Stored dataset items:

####

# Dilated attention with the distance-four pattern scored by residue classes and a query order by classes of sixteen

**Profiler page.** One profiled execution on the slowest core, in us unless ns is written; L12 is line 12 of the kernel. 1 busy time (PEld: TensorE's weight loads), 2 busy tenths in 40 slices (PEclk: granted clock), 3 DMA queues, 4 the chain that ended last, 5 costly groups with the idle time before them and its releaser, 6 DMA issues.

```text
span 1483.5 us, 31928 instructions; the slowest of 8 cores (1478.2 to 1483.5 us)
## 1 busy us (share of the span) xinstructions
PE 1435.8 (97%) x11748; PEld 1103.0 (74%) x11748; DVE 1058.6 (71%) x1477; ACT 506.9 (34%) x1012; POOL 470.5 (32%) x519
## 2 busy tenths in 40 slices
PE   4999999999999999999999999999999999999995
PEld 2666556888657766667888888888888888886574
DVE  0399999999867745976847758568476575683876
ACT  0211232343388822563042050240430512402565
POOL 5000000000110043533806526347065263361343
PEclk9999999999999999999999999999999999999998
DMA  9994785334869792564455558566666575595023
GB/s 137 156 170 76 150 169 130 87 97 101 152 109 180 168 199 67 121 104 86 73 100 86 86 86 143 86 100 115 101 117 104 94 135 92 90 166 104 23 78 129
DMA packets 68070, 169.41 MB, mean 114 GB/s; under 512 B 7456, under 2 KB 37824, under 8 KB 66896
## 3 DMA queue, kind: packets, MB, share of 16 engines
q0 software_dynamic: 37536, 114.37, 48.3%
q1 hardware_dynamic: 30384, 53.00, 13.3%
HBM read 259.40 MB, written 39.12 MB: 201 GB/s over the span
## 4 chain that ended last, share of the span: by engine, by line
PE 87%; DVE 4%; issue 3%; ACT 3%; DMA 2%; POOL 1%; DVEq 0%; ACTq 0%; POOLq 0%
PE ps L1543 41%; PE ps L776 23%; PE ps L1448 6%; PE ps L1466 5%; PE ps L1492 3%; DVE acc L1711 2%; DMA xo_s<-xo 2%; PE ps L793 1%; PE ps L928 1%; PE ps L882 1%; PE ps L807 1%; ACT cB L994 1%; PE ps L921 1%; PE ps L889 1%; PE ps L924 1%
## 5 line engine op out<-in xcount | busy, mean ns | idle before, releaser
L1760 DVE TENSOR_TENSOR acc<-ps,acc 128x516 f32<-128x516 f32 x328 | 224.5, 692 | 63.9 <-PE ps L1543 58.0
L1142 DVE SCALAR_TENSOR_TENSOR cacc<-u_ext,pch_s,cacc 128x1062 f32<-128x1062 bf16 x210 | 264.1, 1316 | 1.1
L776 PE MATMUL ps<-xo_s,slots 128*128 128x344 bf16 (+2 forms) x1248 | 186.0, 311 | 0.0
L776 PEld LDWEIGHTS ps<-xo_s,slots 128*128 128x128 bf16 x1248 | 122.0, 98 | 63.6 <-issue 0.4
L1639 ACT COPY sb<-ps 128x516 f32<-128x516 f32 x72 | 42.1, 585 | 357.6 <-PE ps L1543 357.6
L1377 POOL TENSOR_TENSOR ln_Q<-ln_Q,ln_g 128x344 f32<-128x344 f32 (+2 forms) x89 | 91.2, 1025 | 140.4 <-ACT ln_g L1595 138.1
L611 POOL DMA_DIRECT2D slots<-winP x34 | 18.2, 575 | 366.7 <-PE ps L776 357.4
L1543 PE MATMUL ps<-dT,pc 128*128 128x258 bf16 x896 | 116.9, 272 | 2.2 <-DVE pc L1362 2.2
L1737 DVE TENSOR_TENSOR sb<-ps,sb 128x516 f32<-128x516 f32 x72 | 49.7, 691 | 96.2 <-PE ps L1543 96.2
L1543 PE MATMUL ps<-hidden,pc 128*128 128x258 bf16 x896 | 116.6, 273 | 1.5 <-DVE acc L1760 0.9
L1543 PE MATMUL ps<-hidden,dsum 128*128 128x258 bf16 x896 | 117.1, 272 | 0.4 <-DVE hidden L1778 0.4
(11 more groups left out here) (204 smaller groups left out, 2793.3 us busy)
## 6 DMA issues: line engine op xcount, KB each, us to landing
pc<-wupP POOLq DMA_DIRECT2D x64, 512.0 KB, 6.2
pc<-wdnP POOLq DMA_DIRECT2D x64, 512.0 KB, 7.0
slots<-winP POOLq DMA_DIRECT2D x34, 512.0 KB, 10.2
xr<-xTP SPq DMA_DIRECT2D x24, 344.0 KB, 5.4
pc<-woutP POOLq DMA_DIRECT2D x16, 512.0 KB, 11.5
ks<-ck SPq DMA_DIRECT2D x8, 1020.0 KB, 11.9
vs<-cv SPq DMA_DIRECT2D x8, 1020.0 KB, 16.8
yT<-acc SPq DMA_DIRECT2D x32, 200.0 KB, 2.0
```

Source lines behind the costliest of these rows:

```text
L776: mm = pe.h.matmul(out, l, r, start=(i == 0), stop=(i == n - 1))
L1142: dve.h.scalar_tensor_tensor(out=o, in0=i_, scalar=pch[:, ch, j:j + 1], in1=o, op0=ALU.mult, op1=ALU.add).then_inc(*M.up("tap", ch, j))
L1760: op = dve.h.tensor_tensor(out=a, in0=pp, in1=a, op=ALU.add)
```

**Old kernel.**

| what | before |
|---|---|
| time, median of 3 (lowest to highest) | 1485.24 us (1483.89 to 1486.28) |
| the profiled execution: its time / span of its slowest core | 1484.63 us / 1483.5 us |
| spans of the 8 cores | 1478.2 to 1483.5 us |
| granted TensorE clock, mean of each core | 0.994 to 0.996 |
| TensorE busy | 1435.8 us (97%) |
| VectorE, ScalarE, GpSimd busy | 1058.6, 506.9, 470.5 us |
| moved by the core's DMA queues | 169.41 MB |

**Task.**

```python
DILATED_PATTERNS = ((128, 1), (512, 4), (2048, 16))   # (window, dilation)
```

####

# Work required:
Scan the data above and report each line in which "slowest" is present.

# The completed task:
**Profiler page.** One profiled execution on the slowest core, in us unless ns is written; L12 is line 12 of the kernel. 1 busy time (PEld: TensorE's weight loads), 2 busy tenths in 40 slices (PEclk: granted clock), 3 DMA queues, 4 the chain that ended last, 5 costly groups with the idle time before them and its releaser, 6 DMA issues.
span 1483.5 us, 31928 instructions; the slowest of 8 cores (1478.2 to 1483.5 us)
| the profiled execution: its time / span of its slowest core | 1484.63 us / 1483.5 us |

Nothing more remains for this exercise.